RECORDS SUPPLIED START

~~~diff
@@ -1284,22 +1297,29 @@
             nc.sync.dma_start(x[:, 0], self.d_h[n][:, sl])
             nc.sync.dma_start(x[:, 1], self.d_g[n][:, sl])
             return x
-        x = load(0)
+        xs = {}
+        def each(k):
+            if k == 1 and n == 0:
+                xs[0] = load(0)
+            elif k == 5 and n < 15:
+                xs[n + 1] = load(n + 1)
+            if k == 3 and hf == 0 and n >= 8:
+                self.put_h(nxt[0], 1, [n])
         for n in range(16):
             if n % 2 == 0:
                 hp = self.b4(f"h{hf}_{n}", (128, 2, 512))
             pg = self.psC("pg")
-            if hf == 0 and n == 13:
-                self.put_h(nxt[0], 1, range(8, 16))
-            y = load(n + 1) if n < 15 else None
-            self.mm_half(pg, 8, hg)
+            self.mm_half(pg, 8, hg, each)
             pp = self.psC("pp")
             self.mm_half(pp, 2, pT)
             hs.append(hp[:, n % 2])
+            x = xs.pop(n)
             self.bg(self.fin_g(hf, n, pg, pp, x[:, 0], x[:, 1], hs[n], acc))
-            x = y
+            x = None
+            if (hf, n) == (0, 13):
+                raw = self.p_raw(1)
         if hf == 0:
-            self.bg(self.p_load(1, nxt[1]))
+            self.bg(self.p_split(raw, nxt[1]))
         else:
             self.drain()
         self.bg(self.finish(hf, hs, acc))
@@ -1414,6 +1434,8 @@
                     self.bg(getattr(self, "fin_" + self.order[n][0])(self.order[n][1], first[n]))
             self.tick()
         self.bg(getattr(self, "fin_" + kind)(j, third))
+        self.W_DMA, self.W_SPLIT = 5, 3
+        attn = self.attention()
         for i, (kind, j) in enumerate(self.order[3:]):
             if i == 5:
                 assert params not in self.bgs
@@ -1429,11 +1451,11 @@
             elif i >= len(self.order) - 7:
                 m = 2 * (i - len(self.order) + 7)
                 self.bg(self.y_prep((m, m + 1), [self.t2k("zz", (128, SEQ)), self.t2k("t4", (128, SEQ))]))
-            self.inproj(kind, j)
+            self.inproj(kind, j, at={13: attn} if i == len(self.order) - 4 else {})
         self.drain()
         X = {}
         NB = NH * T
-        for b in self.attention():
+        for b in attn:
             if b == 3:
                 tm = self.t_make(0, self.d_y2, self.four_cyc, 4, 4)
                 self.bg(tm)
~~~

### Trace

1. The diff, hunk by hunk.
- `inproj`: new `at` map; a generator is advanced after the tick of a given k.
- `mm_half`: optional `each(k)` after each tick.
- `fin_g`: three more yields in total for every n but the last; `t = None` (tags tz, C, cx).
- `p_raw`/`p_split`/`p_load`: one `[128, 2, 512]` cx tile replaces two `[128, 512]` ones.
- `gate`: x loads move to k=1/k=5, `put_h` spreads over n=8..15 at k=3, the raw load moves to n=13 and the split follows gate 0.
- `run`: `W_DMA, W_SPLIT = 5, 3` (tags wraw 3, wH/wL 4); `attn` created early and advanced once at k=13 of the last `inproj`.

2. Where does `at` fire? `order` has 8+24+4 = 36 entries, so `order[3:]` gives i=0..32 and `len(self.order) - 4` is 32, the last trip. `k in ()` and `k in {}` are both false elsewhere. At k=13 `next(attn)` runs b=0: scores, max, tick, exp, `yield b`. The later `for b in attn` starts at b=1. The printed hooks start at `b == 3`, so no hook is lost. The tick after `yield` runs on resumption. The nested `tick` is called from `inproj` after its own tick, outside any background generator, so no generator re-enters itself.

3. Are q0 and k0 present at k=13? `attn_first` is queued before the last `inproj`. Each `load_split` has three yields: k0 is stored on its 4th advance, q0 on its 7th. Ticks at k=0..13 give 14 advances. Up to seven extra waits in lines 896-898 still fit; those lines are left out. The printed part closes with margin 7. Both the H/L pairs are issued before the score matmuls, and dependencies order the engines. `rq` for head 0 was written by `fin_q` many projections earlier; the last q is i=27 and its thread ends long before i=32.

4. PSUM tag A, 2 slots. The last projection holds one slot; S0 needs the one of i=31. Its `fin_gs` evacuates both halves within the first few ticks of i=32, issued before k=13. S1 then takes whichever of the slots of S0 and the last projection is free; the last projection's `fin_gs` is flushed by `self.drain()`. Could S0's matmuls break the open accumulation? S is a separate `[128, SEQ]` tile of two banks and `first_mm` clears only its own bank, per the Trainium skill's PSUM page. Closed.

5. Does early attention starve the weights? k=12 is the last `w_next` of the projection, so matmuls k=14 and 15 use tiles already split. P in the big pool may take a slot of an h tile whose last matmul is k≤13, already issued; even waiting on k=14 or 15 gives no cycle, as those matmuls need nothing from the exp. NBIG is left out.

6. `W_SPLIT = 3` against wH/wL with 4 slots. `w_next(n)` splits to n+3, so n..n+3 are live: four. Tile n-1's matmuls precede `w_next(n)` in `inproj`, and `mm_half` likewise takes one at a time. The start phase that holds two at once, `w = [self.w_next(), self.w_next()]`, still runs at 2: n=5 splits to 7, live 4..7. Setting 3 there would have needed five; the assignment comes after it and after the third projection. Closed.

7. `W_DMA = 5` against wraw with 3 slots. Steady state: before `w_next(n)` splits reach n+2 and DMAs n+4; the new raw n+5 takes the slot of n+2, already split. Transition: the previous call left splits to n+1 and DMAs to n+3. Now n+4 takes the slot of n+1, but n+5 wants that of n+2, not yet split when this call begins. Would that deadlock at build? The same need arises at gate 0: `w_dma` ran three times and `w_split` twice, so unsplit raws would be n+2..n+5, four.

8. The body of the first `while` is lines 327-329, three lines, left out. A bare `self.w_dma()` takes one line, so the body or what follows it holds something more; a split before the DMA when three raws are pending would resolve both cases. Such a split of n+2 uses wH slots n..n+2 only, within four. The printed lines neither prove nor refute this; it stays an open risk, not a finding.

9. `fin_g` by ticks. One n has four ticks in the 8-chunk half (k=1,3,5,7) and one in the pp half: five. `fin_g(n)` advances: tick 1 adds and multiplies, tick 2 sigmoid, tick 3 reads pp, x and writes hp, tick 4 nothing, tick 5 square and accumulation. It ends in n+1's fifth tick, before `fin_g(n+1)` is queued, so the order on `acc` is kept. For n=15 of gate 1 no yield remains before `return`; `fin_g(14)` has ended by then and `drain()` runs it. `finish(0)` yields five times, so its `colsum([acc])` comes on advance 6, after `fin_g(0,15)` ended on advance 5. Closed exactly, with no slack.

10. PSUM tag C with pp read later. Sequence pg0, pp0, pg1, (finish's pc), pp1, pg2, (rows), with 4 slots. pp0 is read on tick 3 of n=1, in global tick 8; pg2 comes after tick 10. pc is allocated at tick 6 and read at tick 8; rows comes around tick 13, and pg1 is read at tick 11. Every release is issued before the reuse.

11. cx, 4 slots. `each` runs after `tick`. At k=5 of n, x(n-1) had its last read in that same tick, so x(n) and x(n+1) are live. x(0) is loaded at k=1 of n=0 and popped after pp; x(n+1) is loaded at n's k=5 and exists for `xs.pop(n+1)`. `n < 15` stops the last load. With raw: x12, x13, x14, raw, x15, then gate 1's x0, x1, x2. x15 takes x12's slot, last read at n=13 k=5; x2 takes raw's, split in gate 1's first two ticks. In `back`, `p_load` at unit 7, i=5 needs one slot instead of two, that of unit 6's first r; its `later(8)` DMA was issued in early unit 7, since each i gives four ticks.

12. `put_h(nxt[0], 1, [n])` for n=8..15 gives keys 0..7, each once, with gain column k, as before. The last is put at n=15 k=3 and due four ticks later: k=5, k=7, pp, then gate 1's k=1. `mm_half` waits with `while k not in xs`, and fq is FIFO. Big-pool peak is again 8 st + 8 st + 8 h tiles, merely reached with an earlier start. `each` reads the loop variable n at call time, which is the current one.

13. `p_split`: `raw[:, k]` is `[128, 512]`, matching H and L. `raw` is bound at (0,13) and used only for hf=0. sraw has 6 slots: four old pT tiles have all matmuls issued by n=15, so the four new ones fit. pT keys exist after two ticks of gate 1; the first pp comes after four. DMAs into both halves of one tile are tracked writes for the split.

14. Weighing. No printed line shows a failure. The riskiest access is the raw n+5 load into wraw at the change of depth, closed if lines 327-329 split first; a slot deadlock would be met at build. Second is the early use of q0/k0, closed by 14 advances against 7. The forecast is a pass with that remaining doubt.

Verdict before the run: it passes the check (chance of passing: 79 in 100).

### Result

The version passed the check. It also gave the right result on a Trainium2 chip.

RECORDS SUPPLIED END

_WORK INSTRUCTION_.
Scan the records above for the lines holding "be n+2..n+5, four." and "8. The body". Transcribe those two and every line between them word for word, and no others.

_EXERCISE SOLUTION_.
7. `W_DMA = 5` against wraw with 3 slots. Steady state: before `w_next(n)` splits reach n+2 and DMAs n+4; the new raw n+5 takes the slot of n+2, already split. Transition: the previous call left splits to n+1 and DMAs to n+3. Now n+4 takes the slot of n+1, but n+5 wants that of n+2, not yet split when this call begins. Would that deadlock at build? The same need arises at gate 0: `w_dma` ran three times and `w_split` twice, so unsplit raws would be n+2..n+5, four.

8. The body of the first `while` is lines 327-329, three lines, left out. A bare `self.w_dma()` takes one line, so the body or what follows it holds something more; a split before the DMA when three raws are pending would resolve both cases. Such a split of n+2 uses wH slots n..n+2 only, within four. The printed lines neither prove nor refute this; it stays an open risk, not a finding.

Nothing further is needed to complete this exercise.